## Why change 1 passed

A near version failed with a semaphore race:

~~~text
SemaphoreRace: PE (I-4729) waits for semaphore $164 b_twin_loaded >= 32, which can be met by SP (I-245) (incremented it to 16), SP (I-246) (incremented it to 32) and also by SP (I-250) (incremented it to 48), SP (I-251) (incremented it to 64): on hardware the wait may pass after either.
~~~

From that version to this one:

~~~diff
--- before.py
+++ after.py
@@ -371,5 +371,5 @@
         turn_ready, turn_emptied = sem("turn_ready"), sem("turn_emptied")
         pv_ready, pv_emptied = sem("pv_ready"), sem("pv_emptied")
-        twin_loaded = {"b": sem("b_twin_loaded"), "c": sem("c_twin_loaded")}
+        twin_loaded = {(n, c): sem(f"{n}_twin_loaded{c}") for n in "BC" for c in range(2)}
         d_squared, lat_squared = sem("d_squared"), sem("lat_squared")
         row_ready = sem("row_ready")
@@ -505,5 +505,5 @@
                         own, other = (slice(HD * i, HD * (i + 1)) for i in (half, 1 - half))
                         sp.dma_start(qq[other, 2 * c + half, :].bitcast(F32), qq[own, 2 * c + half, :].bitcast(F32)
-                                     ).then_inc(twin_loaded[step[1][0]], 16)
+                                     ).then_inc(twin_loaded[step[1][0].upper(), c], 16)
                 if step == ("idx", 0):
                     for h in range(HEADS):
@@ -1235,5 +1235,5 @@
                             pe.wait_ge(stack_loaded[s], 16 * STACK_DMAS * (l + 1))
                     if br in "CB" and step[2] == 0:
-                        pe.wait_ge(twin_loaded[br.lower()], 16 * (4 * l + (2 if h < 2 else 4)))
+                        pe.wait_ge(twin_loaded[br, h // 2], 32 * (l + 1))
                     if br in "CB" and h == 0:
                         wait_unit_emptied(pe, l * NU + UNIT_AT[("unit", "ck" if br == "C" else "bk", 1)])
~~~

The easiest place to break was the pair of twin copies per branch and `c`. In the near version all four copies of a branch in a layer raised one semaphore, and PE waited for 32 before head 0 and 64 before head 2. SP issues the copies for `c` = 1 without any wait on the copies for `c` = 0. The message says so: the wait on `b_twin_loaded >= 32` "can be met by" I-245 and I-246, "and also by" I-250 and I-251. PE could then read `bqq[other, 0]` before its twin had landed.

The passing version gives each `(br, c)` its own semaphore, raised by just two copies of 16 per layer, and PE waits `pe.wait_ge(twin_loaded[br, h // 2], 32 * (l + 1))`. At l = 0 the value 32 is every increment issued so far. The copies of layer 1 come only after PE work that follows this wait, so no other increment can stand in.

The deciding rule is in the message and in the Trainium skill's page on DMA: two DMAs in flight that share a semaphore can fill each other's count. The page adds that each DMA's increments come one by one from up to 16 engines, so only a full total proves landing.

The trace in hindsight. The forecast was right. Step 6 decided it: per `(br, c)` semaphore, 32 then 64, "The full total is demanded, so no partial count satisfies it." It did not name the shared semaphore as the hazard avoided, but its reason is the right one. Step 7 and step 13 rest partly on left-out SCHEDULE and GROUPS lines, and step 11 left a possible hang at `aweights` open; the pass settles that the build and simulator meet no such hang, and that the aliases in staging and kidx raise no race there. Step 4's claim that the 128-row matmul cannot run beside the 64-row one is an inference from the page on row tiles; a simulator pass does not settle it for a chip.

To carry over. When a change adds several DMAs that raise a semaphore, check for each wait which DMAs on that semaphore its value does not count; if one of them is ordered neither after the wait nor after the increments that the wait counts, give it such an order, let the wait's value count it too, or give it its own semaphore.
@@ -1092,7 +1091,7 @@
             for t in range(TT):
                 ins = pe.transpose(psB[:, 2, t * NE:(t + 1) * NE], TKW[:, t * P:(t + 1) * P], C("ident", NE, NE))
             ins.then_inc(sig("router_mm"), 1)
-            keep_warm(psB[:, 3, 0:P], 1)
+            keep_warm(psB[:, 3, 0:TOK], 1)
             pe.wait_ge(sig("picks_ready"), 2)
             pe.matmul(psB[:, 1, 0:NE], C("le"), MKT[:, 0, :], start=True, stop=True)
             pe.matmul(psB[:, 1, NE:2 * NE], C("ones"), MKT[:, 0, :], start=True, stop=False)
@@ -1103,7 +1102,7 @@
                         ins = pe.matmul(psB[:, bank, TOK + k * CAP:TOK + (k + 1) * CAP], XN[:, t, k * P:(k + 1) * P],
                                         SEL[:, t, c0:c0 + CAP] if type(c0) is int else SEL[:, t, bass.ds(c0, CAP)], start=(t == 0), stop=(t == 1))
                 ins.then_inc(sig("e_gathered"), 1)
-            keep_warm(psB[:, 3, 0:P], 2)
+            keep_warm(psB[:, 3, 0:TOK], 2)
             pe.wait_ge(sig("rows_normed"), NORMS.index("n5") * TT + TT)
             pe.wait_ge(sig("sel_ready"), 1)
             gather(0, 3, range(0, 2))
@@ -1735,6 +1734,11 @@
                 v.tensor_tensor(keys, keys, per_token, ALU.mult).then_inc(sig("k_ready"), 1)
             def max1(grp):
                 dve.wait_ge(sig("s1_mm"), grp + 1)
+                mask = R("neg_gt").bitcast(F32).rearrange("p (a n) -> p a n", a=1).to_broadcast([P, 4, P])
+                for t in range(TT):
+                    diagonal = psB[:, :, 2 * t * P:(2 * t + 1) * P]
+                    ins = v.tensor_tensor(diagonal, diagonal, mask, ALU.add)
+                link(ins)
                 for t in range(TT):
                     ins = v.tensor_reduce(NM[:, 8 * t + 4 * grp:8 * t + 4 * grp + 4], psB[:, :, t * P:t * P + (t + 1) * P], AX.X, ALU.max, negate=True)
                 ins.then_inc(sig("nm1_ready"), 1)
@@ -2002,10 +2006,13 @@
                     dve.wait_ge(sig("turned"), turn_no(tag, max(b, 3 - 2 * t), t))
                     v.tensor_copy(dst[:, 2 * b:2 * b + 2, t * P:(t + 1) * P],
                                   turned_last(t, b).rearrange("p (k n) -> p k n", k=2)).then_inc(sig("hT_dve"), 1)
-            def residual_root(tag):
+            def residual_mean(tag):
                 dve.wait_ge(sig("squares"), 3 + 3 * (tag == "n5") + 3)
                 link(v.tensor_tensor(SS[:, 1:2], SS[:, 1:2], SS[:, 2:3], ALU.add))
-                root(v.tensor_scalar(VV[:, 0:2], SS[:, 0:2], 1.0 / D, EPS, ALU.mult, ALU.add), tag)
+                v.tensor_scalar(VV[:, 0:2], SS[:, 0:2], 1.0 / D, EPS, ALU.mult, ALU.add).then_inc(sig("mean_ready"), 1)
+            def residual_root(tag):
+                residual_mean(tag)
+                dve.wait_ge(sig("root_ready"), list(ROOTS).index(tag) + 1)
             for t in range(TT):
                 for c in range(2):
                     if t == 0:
○ ○ ○ ○
▶ [Exercise objective]
Which lines in the material contain the word "before"? Pull each of them out.

▶ [Reply to the exercise]
--- before.py
The easiest place to break was the pair of twin copies per branch and `c`. In the near version all four copies of a branch in a layer raised one semaphore, and PE waited for 32 before head 0 and 64 before head 2. SP issues the copies for `c` = 1 without any wait on the copies for `c` = 0. The message says so: the wait on `b_twin_loaded >= 32` "can be met by" I-245 and I-246, "and also by" I-250 and I-251. PE could then read `bqq[other, 0]` before its twin had landed.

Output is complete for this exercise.